# Material provided
↓

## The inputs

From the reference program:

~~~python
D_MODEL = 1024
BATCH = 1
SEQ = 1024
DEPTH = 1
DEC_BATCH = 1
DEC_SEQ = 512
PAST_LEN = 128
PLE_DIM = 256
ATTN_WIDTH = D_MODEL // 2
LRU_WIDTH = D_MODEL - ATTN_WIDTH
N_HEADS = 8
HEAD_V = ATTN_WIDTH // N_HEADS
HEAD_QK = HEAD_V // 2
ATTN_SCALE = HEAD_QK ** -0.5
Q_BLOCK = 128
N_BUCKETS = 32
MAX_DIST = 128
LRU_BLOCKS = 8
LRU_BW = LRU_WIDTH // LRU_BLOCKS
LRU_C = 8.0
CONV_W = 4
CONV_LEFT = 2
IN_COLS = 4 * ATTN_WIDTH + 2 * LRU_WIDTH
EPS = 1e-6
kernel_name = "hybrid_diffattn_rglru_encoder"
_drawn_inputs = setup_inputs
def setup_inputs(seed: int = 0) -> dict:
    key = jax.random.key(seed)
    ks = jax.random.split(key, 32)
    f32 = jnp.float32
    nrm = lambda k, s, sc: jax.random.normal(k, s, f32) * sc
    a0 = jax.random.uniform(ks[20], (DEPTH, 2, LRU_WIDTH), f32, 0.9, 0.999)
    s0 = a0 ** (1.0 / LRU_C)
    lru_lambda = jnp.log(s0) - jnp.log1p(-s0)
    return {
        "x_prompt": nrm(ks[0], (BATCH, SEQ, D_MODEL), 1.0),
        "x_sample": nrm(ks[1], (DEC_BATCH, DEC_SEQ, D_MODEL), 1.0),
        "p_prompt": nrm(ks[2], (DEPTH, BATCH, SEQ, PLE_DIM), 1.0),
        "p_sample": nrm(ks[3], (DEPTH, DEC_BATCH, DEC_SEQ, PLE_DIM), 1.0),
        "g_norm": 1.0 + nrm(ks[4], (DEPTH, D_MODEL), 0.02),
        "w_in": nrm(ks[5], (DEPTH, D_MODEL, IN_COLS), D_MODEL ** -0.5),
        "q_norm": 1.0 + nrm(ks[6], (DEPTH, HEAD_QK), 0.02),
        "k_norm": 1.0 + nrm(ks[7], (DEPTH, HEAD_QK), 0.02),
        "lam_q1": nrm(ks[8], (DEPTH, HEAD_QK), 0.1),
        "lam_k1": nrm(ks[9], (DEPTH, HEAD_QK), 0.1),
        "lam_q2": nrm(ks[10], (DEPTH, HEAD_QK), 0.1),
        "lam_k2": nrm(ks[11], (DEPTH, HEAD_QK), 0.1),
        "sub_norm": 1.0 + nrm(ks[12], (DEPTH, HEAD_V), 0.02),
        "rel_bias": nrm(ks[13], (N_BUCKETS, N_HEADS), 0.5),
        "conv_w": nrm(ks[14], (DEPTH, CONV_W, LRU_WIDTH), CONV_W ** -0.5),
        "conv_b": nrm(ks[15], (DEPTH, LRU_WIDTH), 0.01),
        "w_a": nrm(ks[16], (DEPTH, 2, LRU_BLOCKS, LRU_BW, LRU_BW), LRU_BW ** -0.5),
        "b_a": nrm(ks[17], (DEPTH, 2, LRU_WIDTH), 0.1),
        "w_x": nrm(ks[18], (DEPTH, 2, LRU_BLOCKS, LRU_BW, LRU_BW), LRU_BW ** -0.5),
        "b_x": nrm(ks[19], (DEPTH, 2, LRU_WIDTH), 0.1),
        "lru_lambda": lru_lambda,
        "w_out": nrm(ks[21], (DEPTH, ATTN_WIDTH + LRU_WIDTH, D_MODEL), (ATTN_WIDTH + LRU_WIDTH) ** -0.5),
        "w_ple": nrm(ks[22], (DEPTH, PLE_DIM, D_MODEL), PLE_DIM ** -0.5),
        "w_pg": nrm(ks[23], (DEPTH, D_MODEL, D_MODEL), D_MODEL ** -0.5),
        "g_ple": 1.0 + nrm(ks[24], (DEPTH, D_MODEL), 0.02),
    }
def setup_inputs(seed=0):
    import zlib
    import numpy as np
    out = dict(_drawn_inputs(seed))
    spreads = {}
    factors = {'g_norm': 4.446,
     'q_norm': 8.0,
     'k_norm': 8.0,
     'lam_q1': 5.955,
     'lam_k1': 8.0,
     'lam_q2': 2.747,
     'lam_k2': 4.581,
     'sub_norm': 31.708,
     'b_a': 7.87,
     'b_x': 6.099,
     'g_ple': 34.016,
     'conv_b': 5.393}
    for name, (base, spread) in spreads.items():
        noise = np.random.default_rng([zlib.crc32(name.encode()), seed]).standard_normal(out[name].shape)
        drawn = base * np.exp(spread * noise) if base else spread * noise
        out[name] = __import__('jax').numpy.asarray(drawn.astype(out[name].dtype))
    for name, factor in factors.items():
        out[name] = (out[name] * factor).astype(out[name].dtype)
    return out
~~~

↑

# What you need to do
Show each line of the material where the word "zlib" occurs.

# Answer
    import zlib
        noise = np.random.default_rng([zlib.crc32(name.encode()), seed]).standard_normal(out[name].shape)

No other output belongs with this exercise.